Your answer should be one number, the count of lines in the listing below containing the word "values".

★ ★ ★ ★ ★

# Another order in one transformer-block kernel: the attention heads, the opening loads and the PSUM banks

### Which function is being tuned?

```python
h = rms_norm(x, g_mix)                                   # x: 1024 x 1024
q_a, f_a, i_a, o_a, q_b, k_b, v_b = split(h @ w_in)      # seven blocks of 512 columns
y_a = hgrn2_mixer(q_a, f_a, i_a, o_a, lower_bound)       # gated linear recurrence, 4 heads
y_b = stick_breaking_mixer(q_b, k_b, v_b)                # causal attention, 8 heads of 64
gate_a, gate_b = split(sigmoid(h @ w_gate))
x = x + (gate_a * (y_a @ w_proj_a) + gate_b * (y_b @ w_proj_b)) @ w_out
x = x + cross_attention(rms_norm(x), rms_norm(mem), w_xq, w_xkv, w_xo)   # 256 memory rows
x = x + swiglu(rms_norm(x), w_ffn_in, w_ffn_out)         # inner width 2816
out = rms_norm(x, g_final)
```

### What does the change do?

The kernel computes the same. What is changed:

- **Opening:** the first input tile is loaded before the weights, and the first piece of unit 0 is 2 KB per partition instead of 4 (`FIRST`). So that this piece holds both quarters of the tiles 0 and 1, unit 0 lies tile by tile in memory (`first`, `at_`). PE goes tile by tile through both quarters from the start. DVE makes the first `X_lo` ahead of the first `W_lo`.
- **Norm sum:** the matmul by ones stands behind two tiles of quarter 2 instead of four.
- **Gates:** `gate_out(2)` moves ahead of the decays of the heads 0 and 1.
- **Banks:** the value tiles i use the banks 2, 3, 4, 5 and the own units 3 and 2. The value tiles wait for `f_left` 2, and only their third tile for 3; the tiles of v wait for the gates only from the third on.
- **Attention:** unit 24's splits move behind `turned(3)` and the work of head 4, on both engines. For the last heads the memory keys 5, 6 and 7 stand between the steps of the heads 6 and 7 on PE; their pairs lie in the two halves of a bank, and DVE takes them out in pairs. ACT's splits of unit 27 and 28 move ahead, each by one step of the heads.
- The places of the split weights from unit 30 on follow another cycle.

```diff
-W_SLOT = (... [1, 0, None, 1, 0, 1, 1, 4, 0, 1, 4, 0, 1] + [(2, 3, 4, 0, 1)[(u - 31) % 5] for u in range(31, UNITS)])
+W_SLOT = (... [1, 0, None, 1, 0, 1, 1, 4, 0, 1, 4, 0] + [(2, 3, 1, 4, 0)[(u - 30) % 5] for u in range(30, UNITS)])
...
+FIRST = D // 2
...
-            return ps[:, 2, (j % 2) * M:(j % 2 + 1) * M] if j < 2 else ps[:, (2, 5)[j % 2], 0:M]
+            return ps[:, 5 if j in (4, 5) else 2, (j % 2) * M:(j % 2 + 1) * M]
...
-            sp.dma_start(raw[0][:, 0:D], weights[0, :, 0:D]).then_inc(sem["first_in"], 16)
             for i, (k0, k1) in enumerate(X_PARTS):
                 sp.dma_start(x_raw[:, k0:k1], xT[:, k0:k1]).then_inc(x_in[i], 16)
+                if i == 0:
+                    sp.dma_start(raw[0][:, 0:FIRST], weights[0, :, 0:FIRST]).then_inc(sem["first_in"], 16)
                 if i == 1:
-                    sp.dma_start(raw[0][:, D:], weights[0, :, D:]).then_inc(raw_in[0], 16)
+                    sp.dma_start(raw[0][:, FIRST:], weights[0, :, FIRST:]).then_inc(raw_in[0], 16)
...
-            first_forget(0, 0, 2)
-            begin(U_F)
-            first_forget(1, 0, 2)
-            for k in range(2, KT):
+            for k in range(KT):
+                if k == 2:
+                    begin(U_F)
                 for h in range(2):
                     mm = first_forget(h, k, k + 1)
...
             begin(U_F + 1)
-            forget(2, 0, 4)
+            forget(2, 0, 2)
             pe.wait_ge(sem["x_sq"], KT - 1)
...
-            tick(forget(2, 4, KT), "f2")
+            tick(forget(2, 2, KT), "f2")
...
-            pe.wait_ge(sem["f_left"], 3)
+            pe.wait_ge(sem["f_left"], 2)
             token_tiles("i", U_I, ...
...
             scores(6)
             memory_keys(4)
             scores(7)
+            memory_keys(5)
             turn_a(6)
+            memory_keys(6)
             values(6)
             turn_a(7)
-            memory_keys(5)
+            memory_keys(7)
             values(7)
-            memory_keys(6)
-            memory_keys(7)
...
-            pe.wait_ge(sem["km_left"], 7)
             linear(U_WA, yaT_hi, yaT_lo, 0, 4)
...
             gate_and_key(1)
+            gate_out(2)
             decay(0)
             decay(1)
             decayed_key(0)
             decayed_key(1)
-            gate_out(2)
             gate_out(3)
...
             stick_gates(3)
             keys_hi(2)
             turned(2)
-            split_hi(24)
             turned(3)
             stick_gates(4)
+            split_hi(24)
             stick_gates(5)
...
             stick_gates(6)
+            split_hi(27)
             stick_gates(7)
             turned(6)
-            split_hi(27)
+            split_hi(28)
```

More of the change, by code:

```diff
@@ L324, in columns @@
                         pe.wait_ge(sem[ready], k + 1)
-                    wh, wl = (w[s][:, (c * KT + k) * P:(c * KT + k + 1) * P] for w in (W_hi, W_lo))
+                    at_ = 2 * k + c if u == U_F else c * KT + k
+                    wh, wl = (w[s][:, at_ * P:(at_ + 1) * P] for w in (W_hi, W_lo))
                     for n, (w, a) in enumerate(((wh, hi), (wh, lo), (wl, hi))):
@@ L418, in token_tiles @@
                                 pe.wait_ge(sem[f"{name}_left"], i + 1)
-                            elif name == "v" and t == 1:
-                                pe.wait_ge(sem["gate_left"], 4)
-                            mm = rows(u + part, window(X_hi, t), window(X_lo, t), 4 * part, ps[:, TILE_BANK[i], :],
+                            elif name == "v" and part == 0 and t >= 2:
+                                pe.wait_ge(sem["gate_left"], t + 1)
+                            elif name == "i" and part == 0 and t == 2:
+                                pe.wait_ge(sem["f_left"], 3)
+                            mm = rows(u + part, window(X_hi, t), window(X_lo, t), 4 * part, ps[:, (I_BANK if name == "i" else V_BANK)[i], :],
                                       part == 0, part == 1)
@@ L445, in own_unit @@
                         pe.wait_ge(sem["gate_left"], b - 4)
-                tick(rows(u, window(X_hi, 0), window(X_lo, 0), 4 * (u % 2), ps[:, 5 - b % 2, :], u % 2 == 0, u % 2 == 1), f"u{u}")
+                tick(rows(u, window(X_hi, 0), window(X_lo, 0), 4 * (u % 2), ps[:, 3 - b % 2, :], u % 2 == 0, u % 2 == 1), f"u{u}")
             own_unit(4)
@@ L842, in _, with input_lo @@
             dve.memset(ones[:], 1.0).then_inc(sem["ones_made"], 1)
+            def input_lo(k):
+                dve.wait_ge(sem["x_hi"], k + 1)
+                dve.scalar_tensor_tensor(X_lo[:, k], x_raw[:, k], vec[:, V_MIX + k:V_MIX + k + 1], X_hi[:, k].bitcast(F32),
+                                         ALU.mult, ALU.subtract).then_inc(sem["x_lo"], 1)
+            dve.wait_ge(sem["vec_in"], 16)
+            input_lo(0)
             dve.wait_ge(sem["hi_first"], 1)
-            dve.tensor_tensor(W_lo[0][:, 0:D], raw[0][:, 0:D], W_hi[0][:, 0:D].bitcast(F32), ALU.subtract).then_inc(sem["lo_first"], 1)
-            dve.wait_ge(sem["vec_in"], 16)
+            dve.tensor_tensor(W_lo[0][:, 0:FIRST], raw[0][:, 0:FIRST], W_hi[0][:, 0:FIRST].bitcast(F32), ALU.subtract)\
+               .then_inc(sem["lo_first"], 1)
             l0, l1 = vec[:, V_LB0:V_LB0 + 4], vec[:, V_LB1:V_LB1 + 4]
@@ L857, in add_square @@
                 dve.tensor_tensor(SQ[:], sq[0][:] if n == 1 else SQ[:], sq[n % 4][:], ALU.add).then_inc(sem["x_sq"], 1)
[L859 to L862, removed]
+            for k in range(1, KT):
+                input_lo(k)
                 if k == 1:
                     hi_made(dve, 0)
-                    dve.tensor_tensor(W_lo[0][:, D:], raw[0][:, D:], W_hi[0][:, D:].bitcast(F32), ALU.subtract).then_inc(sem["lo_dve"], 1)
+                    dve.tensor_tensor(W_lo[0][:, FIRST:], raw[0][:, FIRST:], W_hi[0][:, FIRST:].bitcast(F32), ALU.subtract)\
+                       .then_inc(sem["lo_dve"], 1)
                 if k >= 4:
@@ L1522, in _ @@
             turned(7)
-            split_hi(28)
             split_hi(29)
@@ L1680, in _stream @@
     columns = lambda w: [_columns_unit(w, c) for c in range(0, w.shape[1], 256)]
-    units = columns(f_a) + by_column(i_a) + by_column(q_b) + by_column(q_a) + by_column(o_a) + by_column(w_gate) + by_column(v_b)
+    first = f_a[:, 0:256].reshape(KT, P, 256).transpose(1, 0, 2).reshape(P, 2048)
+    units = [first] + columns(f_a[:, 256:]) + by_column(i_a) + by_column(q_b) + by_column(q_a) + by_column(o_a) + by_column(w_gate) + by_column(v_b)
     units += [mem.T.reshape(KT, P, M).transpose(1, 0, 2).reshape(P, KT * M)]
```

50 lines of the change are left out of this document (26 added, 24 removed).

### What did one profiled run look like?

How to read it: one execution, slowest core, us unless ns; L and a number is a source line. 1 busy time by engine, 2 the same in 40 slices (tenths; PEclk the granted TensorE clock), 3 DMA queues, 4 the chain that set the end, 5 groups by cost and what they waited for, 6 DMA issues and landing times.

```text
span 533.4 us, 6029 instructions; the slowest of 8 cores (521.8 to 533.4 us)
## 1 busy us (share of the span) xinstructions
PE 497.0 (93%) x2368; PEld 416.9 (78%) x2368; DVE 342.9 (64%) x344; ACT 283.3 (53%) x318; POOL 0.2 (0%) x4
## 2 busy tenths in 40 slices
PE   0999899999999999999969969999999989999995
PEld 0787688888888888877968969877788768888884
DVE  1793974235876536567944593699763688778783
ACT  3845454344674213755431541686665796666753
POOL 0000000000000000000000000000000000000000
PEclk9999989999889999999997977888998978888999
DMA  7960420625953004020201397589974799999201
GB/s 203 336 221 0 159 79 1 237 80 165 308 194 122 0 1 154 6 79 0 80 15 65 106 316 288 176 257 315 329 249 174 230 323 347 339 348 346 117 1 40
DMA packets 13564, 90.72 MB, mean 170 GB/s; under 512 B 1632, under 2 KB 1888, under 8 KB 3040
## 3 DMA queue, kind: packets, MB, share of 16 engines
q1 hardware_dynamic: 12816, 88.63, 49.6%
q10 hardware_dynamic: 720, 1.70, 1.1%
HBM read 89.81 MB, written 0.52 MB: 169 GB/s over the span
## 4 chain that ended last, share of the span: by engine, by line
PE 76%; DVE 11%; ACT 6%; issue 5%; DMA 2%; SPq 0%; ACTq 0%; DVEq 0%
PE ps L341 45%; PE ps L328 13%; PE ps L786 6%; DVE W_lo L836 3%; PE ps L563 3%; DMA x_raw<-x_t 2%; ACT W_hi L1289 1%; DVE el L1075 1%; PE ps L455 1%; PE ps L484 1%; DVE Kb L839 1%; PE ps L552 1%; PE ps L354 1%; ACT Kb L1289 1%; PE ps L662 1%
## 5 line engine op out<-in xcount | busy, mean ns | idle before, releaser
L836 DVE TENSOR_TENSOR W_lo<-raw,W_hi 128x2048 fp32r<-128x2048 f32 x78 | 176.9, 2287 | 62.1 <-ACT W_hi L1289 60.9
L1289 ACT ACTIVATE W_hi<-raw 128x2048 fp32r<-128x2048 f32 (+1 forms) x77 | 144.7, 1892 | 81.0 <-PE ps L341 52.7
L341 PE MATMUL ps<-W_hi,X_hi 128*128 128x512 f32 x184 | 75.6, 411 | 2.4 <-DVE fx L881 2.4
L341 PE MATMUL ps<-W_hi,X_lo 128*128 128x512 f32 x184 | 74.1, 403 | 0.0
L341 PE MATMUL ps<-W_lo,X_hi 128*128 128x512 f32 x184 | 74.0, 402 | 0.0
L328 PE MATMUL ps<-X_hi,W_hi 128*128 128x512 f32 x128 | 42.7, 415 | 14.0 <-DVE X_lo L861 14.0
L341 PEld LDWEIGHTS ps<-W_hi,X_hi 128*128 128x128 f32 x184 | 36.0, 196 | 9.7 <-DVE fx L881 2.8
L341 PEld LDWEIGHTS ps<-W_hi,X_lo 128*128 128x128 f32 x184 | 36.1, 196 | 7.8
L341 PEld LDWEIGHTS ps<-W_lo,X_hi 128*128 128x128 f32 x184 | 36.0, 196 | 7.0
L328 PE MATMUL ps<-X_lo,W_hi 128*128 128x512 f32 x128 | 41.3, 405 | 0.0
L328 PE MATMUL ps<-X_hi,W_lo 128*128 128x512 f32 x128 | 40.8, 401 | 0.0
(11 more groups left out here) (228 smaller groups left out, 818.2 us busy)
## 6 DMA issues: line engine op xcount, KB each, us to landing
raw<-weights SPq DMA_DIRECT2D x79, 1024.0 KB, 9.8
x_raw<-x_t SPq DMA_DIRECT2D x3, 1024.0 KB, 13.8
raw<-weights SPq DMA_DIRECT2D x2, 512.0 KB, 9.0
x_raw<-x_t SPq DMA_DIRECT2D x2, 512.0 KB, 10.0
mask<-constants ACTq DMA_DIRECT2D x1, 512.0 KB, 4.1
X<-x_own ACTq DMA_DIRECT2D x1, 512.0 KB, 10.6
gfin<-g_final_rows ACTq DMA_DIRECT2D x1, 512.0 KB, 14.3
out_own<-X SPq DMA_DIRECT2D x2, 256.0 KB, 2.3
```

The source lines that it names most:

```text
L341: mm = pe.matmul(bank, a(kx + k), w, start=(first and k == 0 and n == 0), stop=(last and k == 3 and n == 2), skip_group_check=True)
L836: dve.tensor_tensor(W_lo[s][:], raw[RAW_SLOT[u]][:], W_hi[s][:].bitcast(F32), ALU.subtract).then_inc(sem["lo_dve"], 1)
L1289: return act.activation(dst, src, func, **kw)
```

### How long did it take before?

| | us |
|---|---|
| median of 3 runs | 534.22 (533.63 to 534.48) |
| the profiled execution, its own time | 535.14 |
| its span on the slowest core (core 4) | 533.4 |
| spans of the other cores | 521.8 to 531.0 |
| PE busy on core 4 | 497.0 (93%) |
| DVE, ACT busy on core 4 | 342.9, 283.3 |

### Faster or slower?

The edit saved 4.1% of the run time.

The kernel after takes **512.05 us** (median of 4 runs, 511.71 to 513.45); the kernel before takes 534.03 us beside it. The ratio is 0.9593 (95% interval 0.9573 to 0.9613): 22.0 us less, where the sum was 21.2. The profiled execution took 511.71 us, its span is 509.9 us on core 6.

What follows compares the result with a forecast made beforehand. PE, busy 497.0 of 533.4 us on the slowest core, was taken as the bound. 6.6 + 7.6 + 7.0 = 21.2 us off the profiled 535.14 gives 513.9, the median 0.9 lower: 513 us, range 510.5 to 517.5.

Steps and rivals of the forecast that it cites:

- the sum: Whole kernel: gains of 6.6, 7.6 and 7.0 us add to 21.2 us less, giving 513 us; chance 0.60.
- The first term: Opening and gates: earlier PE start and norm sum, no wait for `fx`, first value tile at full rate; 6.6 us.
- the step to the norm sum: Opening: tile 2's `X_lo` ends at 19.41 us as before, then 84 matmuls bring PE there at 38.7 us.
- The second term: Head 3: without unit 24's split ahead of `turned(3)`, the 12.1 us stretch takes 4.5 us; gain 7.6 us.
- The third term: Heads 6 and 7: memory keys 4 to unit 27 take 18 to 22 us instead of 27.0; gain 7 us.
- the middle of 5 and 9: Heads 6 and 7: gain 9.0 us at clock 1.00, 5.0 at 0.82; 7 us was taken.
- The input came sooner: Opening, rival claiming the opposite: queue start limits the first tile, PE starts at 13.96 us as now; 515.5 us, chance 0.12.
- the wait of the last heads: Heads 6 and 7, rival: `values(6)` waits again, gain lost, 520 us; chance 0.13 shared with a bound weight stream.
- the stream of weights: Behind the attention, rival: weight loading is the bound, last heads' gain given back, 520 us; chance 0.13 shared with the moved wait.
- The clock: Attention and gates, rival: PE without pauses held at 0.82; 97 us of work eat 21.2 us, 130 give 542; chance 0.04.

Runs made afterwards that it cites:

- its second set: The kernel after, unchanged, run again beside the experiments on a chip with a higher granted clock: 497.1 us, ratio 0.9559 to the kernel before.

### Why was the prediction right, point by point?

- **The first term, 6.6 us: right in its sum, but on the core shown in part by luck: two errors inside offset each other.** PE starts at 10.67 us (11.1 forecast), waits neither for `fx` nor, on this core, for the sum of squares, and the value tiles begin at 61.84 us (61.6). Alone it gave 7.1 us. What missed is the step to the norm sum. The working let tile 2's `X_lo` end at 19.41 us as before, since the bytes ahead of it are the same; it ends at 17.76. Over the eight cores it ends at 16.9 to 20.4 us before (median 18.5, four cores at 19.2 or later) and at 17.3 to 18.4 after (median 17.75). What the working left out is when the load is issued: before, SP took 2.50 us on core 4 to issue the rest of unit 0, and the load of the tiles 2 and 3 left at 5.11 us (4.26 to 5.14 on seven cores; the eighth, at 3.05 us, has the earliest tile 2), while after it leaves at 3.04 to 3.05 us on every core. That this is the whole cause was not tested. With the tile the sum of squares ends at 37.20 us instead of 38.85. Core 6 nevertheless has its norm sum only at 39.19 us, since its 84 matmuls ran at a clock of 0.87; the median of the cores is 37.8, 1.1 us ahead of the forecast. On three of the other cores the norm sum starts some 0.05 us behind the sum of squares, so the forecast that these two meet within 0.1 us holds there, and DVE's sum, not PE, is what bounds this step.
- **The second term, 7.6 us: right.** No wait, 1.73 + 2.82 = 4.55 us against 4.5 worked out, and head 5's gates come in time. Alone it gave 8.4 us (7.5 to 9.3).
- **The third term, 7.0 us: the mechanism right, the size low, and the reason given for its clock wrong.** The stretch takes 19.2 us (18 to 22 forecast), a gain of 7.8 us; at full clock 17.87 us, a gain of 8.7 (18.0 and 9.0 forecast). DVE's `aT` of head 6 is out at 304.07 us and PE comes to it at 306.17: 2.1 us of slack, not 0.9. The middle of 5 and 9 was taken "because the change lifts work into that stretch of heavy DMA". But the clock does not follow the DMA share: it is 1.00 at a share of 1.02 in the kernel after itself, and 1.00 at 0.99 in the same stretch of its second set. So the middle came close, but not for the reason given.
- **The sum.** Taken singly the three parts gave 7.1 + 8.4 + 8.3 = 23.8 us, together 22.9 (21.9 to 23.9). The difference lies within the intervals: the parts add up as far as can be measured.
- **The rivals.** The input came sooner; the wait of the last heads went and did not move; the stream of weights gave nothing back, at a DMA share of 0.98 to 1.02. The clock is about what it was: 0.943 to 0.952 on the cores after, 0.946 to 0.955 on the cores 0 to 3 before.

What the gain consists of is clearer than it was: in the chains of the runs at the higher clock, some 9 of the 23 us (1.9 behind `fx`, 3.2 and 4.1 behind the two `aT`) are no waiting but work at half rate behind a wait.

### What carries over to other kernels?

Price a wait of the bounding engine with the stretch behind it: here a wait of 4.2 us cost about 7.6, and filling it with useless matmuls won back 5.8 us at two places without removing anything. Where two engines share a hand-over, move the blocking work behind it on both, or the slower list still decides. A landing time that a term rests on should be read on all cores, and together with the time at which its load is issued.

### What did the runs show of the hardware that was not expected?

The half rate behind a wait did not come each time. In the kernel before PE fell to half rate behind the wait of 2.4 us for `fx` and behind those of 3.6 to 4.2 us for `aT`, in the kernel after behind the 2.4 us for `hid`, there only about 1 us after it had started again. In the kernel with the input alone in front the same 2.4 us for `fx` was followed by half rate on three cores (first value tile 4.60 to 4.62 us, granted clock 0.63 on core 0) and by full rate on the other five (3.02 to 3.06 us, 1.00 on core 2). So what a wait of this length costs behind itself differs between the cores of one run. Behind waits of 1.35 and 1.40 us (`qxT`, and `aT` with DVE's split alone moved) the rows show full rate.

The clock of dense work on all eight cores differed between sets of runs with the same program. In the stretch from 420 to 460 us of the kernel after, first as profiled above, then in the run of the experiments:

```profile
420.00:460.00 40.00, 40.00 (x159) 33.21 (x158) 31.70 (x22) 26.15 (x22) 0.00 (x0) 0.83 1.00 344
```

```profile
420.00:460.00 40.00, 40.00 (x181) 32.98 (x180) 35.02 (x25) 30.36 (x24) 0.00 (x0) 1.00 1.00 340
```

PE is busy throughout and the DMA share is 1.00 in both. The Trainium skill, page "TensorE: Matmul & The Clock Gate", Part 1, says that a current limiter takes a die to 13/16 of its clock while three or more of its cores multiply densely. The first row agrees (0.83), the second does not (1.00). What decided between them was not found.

★ ★ ★ ★ ★

ANSWER SPACE —
3